Records from a collection
============

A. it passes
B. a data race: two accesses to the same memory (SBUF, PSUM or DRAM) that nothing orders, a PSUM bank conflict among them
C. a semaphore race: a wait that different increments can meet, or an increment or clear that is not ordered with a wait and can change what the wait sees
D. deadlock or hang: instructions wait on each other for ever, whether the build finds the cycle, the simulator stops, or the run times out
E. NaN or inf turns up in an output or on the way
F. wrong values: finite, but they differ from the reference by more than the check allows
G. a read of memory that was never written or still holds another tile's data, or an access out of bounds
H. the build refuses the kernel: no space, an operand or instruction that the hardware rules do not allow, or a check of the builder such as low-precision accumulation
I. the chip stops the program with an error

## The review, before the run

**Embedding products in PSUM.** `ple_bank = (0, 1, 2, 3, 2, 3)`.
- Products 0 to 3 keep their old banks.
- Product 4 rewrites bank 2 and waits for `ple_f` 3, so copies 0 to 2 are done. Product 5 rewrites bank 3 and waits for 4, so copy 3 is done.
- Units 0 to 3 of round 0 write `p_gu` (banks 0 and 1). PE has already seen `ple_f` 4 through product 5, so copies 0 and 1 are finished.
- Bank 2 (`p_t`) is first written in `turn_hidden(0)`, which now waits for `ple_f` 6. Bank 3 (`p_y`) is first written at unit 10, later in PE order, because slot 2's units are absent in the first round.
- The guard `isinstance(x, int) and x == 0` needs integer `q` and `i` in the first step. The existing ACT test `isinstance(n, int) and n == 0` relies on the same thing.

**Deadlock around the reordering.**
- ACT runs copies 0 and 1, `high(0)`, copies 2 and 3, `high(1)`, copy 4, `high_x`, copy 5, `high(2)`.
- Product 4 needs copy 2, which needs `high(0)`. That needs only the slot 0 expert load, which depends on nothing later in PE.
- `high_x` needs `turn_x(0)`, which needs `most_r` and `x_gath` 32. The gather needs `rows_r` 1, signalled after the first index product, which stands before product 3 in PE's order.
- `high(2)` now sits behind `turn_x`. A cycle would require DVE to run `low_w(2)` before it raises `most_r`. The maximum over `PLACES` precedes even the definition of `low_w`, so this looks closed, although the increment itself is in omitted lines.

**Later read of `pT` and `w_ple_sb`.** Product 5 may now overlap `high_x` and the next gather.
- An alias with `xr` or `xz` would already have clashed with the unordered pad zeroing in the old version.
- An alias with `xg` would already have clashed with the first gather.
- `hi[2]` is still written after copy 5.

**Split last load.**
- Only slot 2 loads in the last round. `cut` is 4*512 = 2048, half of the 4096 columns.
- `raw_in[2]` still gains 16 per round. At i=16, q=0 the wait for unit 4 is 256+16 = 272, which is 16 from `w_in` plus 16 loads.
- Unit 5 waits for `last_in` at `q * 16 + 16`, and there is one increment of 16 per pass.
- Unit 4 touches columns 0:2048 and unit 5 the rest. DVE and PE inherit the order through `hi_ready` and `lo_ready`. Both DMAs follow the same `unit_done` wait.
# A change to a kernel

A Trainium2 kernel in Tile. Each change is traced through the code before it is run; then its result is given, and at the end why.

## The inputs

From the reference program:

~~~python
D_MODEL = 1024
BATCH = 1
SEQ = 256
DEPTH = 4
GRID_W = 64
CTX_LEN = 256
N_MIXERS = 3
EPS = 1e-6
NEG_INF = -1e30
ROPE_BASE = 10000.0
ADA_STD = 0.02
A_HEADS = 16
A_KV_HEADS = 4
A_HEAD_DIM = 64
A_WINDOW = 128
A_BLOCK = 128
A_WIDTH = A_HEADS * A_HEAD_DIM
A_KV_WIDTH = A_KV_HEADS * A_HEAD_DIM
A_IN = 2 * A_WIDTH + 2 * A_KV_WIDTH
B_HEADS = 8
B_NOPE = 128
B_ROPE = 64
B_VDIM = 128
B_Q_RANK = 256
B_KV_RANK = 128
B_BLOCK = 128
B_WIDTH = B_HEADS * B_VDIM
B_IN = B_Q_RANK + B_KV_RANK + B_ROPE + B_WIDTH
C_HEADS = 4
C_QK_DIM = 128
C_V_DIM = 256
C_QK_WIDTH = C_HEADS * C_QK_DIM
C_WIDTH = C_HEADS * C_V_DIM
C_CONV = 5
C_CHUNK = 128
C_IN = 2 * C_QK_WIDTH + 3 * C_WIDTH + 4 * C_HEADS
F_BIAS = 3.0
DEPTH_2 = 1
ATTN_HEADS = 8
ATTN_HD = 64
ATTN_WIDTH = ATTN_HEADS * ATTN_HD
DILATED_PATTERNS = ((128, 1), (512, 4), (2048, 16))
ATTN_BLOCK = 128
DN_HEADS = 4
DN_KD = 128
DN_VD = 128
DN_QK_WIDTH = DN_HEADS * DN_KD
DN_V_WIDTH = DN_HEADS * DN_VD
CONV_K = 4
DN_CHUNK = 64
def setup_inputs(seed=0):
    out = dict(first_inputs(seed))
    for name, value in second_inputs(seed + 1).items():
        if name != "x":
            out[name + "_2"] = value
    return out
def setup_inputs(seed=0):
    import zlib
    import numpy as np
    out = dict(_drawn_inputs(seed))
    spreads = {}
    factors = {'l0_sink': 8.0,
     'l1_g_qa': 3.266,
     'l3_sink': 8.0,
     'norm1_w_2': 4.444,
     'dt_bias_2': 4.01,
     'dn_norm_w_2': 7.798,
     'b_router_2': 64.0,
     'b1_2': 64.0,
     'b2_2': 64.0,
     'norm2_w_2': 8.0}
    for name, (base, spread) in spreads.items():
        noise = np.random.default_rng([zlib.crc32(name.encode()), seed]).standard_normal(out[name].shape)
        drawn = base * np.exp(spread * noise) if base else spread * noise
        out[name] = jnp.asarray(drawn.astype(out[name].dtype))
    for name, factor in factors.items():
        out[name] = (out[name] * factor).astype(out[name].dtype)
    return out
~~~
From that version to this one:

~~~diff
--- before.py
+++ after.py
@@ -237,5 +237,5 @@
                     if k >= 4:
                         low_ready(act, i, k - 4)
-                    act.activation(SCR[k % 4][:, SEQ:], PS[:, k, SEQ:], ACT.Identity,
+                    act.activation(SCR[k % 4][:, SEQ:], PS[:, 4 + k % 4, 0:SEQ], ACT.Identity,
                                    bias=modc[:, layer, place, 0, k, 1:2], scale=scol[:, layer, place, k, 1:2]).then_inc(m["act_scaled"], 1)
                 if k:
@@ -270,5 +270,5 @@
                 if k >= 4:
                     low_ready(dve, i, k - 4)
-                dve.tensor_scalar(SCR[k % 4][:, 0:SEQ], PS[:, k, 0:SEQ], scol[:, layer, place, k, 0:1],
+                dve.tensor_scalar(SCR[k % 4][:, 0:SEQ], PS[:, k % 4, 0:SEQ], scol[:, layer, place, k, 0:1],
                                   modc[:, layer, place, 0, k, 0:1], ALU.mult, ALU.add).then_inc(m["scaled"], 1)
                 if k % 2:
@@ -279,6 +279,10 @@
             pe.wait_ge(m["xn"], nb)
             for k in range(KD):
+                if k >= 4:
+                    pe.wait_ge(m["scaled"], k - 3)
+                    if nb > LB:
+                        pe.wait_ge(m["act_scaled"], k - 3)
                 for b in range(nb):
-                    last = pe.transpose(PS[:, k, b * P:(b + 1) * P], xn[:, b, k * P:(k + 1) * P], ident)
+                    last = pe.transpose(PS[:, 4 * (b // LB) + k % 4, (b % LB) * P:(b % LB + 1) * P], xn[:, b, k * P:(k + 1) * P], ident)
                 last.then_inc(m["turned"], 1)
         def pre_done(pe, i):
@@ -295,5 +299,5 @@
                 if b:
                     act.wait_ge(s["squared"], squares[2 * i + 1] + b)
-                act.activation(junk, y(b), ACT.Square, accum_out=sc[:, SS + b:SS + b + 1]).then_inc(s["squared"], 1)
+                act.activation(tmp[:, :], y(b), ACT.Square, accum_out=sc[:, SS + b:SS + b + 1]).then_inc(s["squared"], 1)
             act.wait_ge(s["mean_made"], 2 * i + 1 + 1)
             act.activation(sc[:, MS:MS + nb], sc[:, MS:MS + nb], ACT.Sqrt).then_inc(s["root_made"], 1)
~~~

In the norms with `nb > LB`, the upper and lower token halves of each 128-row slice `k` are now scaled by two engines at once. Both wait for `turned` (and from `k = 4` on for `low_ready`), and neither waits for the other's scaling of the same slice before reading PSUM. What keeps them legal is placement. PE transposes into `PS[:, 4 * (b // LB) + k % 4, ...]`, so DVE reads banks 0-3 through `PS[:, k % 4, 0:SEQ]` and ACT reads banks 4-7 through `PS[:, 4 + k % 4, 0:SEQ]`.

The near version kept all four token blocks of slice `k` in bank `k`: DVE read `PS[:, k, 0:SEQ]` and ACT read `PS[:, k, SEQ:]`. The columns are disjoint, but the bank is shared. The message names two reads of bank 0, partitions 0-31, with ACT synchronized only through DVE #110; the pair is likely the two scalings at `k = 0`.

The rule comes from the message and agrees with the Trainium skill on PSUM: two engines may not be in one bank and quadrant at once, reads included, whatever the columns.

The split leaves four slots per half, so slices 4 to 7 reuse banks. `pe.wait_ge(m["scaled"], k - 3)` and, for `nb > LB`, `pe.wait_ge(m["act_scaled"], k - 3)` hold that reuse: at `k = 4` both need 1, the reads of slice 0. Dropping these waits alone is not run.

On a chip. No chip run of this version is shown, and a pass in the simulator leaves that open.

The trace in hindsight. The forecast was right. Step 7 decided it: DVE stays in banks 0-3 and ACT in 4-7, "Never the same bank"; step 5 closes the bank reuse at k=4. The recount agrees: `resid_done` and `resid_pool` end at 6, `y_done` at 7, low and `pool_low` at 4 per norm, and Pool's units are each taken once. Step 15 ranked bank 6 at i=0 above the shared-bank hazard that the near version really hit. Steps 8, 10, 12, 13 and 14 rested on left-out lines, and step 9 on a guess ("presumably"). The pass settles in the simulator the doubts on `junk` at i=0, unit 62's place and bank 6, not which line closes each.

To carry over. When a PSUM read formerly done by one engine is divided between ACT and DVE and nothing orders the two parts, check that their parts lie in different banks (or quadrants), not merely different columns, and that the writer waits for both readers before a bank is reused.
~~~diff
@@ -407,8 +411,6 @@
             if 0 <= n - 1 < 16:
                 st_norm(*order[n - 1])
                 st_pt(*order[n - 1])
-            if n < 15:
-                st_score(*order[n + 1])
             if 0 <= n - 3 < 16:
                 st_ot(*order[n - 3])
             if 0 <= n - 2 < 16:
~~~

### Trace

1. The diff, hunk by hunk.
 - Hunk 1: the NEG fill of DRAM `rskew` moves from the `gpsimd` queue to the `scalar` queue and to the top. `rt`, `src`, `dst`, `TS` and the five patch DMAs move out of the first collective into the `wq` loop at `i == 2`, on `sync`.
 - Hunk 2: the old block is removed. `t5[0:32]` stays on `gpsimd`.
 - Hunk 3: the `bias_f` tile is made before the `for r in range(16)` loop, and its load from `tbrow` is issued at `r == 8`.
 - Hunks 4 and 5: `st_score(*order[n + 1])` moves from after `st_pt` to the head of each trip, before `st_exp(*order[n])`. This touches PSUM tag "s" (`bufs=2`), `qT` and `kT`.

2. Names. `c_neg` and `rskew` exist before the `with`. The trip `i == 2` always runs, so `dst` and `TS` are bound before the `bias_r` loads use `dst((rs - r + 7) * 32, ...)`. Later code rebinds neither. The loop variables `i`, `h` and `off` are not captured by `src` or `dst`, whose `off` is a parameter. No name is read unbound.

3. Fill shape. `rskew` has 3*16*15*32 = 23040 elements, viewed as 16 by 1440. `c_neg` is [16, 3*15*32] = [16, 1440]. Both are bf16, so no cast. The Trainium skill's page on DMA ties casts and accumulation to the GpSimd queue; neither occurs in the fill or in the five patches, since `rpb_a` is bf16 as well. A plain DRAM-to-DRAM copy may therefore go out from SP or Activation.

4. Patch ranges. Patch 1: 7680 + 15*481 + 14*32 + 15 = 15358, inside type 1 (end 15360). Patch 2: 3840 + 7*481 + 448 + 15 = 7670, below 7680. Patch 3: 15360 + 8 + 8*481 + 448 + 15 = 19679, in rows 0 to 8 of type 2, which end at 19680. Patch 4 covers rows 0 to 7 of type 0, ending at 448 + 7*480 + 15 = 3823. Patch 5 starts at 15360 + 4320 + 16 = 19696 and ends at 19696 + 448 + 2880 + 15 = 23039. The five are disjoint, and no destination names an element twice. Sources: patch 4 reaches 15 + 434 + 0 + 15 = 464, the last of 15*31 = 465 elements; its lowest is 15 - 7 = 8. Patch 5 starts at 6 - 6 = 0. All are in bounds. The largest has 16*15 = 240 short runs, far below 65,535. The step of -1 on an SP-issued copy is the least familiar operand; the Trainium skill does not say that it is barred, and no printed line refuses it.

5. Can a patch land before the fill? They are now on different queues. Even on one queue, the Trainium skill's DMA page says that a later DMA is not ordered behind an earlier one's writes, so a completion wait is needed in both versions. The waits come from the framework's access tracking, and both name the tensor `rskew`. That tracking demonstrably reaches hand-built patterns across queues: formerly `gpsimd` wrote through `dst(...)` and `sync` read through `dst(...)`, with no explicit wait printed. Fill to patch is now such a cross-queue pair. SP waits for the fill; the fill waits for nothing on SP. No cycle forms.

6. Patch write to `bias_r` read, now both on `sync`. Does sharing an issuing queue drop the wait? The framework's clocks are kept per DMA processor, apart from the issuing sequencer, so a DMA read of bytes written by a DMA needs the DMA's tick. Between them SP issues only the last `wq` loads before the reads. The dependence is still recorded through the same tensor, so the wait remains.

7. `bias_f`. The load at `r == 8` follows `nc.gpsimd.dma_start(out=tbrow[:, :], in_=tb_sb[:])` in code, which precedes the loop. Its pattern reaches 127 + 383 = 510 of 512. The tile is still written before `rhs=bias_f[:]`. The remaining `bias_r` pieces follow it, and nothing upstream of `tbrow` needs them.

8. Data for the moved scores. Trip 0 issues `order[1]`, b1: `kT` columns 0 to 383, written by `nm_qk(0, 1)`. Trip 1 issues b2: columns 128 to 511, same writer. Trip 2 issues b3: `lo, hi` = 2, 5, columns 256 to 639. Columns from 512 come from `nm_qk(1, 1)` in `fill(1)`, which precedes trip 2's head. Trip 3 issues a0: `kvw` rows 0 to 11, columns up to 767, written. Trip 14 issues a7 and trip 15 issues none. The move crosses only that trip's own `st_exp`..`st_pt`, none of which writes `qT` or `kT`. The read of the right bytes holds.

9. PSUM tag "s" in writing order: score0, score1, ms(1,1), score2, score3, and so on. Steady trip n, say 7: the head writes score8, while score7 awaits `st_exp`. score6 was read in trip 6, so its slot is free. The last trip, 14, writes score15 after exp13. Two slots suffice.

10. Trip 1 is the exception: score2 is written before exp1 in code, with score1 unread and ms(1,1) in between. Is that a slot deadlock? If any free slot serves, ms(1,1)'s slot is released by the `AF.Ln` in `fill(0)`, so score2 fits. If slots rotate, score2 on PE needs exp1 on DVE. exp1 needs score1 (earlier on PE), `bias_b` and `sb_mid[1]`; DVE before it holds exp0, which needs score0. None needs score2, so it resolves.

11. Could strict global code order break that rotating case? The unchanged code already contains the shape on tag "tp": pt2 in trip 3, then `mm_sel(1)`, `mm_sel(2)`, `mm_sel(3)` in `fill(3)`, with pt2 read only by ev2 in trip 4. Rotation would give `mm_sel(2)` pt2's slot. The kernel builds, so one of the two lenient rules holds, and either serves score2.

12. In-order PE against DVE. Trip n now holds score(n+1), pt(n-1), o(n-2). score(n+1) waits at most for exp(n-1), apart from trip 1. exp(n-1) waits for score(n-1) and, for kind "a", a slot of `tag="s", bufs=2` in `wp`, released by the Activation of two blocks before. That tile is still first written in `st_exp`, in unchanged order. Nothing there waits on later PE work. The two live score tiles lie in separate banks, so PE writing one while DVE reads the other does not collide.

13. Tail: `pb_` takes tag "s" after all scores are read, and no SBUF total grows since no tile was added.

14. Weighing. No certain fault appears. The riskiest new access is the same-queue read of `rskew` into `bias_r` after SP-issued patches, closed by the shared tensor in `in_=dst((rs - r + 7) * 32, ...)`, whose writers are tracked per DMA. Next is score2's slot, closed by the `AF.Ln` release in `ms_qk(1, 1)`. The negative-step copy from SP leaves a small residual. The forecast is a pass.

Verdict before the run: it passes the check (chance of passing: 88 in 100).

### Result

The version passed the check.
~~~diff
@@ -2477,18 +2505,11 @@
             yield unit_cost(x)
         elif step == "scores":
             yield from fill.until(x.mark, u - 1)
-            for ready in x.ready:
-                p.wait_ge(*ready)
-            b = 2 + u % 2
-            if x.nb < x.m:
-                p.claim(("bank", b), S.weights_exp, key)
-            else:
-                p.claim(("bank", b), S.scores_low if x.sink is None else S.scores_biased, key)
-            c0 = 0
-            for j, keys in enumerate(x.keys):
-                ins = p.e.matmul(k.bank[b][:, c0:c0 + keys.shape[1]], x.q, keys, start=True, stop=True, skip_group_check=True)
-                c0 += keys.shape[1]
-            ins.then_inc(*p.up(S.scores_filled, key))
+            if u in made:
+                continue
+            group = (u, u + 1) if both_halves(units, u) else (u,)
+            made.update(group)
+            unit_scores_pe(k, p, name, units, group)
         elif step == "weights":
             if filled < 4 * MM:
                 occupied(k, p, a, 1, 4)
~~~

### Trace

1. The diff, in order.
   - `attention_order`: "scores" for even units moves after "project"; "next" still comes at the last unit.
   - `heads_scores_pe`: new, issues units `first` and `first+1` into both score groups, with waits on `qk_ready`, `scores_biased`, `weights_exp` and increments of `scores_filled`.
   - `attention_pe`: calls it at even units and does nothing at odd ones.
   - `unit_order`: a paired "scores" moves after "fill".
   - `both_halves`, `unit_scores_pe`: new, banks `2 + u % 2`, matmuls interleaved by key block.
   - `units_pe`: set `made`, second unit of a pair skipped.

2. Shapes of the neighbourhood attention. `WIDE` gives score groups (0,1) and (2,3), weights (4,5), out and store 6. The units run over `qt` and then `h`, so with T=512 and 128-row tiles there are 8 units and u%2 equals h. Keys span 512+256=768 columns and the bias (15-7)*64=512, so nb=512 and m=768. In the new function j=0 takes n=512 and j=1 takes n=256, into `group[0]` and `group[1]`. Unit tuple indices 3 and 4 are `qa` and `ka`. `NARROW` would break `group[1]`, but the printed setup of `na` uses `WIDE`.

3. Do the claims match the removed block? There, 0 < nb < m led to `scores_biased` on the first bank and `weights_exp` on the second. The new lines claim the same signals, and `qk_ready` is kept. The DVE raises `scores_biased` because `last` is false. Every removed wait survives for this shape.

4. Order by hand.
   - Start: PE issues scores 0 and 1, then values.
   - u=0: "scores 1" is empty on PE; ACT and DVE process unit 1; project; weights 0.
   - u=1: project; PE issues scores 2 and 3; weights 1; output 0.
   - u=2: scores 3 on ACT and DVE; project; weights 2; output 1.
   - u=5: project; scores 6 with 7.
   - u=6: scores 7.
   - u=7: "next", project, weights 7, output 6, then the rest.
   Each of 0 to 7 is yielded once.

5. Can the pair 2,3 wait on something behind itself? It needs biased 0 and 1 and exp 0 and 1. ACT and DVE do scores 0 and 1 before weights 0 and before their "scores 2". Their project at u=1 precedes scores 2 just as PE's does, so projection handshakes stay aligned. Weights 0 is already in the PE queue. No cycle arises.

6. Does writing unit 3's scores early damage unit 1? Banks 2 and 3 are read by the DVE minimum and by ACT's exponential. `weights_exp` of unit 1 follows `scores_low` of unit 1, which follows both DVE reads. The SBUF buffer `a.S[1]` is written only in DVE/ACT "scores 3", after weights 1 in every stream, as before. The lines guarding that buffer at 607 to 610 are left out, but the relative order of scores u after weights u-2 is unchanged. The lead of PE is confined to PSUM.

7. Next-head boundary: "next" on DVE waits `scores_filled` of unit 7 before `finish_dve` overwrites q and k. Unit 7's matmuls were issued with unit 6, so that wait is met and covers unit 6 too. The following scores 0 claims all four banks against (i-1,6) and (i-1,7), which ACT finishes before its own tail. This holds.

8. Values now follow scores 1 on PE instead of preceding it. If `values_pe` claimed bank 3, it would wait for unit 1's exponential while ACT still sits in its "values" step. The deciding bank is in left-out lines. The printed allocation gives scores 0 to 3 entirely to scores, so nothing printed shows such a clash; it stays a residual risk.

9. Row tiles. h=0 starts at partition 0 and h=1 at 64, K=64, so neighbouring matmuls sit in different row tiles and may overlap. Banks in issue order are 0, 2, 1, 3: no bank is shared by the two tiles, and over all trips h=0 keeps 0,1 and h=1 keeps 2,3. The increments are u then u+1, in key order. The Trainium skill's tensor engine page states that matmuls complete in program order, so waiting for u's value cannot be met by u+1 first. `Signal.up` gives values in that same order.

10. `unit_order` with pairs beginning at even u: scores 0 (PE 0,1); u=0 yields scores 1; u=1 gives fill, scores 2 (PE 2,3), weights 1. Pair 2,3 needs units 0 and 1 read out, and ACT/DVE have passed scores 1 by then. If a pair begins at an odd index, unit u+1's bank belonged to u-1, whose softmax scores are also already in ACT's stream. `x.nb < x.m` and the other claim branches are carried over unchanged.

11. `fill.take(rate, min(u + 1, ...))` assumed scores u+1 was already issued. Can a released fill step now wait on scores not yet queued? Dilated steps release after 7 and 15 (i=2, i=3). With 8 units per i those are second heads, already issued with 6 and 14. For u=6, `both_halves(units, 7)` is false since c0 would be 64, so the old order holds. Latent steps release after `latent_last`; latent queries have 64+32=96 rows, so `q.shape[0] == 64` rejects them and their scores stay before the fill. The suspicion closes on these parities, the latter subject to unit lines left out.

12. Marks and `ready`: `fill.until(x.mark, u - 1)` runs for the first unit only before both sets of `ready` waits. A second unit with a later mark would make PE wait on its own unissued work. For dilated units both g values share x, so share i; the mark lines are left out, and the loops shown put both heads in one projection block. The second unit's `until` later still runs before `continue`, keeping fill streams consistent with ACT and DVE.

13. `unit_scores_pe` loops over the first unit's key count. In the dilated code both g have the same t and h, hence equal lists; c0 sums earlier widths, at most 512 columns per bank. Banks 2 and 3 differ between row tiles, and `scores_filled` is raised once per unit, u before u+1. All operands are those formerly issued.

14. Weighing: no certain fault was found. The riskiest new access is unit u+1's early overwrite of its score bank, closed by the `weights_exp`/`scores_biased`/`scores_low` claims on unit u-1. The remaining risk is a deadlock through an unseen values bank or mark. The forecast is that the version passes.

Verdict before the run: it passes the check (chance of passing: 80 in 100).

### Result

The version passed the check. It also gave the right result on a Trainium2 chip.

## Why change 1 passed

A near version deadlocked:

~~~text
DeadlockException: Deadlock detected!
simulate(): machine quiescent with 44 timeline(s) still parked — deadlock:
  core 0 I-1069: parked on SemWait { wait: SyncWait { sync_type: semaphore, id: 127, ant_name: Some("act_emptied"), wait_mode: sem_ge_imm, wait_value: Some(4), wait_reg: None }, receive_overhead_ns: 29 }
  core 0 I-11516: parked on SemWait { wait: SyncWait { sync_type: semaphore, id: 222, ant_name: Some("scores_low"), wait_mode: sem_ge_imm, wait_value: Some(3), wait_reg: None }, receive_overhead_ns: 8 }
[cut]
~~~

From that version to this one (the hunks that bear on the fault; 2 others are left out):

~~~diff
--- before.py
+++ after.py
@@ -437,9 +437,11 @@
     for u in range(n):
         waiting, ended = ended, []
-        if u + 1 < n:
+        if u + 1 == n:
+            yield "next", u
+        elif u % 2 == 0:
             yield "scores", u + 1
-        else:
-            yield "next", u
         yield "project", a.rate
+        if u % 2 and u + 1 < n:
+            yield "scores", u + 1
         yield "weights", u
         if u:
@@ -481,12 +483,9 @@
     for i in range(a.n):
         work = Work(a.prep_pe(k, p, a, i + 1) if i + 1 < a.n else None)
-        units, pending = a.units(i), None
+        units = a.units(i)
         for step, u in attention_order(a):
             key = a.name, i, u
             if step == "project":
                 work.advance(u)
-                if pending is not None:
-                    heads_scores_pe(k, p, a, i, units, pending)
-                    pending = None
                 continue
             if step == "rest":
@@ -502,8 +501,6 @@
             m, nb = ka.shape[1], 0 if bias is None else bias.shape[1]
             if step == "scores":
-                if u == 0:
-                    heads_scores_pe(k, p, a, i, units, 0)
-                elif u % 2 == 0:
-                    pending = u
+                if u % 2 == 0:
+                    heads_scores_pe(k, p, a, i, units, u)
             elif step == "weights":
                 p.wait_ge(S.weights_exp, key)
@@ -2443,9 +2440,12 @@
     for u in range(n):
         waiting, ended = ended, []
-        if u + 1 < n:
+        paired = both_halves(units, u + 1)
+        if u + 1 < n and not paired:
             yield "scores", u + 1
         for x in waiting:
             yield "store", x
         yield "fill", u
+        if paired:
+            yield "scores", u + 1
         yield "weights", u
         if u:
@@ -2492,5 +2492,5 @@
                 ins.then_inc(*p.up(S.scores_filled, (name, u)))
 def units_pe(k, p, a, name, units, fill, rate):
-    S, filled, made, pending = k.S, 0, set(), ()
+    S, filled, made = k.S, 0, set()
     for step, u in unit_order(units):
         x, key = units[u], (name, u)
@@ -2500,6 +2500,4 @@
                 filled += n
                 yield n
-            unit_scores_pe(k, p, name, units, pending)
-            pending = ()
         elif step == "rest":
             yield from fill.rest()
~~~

============

## WHAT YOU HAVE TO DO
Among the entries above, find the line with "2. Shapes of" and the line with "Each of 0 to 7 is yielded once."; give again exactly these two lines and all lines between them.

## SOLUTION
2. Shapes of the neighbourhood attention. `WIDE` gives score groups (0,1) and (2,3), weights (4,5), out and store 6. The units run over `qt` and then `h`, so with T=512 and 128-row tiles there are 8 units and u%2 equals h. Keys span 512+256=768 columns and the bias (15-7)*64=512, so nb=512 and m=768. In the new function j=0 takes n=512 and j=1 takes n=256, into `group[0]` and `group[1]`. Unit tuple indices 3 and 4 are `qa` and `ka`. `NARROW` would break `group[1]`, but the printed setup of `na` uses `WIDE`.

3. Do the claims match the removed block? There, 0 < nb < m led to `scores_biased` on the first bank and `weights_exp` on the second. The new lines claim the same signals, and `qk_ready` is kept. The DVE raises `scores_biased` because `last` is false. Every removed wait survives for this shape.

4. Order by hand.
   - Start: PE issues scores 0 and 1, then values.
   - u=0: "scores 1" is empty on PE; ACT and DVE process unit 1; project; weights 0.
   - u=1: project; PE issues scores 2 and 3; weights 1; output 0.
   - u=2: scores 3 on ACT and DVE; project; weights 2; output 1.
   - u=5: project; scores 6 with 7.
   - u=6: scores 7.
   - u=7: "next", project, weights 7, output 6, then the rest.
   Each of 0 to 7 is yielded once.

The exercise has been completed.